** Provided records follows **

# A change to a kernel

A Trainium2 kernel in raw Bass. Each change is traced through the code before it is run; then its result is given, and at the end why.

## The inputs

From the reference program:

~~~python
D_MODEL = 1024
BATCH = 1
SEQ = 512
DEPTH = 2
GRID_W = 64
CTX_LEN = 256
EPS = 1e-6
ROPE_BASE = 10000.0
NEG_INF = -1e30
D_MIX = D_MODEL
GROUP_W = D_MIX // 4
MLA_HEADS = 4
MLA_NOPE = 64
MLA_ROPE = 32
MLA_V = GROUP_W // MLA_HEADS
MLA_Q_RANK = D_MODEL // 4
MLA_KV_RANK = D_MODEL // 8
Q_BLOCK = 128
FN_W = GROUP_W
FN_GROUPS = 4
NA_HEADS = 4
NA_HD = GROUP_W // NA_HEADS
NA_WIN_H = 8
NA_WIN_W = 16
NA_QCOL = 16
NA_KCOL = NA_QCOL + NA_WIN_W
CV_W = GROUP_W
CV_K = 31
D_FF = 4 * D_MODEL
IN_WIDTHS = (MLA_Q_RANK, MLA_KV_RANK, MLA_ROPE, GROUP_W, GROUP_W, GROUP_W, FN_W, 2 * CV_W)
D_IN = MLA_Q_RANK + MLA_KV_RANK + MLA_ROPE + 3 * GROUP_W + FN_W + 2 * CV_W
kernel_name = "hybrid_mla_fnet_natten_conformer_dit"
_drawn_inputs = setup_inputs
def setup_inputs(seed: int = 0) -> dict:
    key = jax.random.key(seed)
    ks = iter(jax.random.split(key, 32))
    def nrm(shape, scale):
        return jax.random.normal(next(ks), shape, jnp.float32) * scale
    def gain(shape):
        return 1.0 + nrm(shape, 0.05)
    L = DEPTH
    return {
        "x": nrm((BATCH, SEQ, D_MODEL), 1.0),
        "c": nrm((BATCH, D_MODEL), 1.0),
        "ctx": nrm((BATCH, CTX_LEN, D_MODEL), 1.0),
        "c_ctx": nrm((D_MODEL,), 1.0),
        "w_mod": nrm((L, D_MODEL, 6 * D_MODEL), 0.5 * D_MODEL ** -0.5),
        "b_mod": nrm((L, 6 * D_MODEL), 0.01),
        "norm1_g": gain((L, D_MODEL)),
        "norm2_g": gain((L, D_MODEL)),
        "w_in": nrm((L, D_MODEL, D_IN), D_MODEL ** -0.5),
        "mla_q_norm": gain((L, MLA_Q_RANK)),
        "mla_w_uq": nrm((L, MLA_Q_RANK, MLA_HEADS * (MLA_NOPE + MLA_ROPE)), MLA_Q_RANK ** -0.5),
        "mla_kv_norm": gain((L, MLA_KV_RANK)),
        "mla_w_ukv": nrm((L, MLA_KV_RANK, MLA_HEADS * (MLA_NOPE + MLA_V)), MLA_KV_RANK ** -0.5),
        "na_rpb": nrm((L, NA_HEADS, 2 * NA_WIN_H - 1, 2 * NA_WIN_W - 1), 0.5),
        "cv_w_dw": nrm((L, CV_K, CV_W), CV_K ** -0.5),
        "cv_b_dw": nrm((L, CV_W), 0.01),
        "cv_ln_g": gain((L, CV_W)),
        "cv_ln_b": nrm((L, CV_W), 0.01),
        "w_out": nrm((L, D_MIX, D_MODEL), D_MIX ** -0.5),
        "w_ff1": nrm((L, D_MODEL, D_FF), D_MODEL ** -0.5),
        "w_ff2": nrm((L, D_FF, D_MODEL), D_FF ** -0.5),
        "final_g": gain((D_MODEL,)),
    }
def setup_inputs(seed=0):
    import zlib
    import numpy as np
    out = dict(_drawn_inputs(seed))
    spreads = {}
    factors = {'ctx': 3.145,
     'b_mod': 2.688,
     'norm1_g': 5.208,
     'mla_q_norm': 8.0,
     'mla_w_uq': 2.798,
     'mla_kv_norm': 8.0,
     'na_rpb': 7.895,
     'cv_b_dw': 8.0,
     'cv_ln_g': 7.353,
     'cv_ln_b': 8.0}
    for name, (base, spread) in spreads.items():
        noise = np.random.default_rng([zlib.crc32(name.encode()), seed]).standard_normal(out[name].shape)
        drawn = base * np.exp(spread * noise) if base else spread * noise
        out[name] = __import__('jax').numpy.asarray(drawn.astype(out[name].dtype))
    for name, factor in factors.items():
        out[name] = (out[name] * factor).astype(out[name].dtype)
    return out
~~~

** End of Provided records **
** Provided records follows **

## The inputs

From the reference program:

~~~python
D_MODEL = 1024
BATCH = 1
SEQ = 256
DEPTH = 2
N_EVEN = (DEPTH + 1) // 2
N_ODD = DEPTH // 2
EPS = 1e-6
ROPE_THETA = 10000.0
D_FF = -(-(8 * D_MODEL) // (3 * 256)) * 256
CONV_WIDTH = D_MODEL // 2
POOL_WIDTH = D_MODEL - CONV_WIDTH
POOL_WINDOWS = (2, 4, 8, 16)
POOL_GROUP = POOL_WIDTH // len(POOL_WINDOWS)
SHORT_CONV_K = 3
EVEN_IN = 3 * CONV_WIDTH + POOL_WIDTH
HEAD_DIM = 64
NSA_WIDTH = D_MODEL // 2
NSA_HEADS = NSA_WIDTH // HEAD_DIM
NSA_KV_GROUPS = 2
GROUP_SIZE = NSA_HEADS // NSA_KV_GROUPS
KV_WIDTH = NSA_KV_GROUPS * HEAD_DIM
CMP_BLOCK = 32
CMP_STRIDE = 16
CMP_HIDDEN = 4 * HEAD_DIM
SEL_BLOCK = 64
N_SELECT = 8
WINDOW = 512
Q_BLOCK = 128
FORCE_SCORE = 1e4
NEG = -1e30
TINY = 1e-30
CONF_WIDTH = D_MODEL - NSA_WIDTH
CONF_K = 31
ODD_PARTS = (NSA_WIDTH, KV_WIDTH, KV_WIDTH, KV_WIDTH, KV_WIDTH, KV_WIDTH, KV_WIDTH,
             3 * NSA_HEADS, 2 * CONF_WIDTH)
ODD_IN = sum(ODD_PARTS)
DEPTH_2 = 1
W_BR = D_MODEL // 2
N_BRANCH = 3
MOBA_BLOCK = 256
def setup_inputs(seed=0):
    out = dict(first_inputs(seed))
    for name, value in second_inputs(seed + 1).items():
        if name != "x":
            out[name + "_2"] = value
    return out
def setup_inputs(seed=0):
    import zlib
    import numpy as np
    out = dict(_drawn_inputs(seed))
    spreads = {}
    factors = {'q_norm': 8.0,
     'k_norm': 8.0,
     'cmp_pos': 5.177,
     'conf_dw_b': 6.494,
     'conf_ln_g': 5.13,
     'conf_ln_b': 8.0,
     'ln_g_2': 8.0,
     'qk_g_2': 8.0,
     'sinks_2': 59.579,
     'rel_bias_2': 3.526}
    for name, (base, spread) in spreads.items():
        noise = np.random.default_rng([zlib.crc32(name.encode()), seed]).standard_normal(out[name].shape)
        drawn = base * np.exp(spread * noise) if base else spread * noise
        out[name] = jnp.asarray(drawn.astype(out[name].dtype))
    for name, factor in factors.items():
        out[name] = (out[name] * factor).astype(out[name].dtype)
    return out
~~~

** End of Provided records **

## [Work required]
From the records above, return each line where "random" occurs.

## [Response area]
    key = jax.random.key(seed)
    ks = iter(jax.random.split(key, 32))
        return jax.random.normal(next(ks), shape, jnp.float32) * scale
        noise = np.random.default_rng([zlib.crc32(name.encode()), seed]).standard_normal(out[name].shape)
        noise = np.random.default_rng([zlib.crc32(name.encode()), seed]).standard_normal(out[name].shape)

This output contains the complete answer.